**PROBLEM REQUIREMENTS:**
Copy every line in the records below that contains the word "waits".

---------- DATA SECTION ----------

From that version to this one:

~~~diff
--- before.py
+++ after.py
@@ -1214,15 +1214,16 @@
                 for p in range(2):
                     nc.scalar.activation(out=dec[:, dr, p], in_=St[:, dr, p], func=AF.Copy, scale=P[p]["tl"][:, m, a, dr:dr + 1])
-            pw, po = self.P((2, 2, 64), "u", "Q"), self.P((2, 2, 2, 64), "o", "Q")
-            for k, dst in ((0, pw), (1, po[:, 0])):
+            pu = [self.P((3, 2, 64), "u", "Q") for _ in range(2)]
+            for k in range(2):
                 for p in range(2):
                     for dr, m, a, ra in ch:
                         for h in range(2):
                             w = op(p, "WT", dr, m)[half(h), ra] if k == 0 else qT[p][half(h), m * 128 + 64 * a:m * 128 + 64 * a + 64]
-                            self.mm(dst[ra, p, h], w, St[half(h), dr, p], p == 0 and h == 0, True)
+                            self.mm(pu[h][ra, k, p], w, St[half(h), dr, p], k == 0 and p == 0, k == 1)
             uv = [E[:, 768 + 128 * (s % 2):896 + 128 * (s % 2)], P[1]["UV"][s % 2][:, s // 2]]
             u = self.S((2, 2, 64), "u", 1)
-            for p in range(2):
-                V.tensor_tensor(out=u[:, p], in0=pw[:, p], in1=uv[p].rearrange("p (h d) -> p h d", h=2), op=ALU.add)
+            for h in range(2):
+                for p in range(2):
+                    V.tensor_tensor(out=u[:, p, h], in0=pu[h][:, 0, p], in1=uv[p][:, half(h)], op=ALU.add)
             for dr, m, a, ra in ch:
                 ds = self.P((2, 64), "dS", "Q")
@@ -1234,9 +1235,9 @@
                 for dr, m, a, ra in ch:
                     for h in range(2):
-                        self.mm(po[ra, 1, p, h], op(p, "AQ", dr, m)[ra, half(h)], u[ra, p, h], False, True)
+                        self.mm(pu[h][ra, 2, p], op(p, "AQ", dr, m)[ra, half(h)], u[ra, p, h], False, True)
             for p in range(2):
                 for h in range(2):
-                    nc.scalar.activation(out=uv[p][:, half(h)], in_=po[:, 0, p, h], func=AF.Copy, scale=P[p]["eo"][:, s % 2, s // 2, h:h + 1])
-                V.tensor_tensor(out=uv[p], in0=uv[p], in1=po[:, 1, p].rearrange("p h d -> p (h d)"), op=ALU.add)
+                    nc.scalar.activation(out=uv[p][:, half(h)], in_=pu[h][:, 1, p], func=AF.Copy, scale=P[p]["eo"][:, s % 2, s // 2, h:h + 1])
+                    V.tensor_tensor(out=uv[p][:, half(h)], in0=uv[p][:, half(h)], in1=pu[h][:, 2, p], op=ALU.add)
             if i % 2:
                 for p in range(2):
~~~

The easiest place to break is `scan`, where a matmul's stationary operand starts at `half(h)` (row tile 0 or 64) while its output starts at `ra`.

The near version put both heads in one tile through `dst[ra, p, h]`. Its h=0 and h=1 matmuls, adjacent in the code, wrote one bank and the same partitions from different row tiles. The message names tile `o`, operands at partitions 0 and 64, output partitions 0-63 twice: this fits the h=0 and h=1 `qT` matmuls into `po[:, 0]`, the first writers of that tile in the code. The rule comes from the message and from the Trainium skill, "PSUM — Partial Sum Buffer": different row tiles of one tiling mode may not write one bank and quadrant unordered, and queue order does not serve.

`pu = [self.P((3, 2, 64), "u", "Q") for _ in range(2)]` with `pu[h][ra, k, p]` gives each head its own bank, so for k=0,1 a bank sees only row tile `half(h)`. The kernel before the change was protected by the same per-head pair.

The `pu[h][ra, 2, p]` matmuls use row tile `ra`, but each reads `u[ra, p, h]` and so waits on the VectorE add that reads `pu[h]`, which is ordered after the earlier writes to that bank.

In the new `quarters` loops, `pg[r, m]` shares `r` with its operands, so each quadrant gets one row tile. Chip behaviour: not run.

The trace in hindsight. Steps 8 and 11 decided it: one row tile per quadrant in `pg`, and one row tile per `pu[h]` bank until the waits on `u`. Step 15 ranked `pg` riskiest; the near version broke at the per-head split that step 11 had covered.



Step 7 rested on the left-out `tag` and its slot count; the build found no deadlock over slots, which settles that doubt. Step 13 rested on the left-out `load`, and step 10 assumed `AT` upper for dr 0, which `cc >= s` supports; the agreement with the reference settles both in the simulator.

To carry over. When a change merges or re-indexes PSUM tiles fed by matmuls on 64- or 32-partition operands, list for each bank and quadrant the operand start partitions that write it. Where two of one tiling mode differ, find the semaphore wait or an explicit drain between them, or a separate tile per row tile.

----------

**RESPONSE TO THE EXERCISE:**
The `pu[h][ra, 2, p]` matmuls use row tile `ra`, but each reads `u[ra, p, h]` and so waits on the VectorE add that reads `pu[h]`, which is ordered after the earlier writes to that bank.
The trace in hindsight. Steps 8 and 11 decided it: one row tile per quadrant in `pg`, and one row tile per `pu[h]` bank until the waits on `u`. Step 15 ranked `pg` riskiest; the near version broke at the per-head split that step 11 had covered.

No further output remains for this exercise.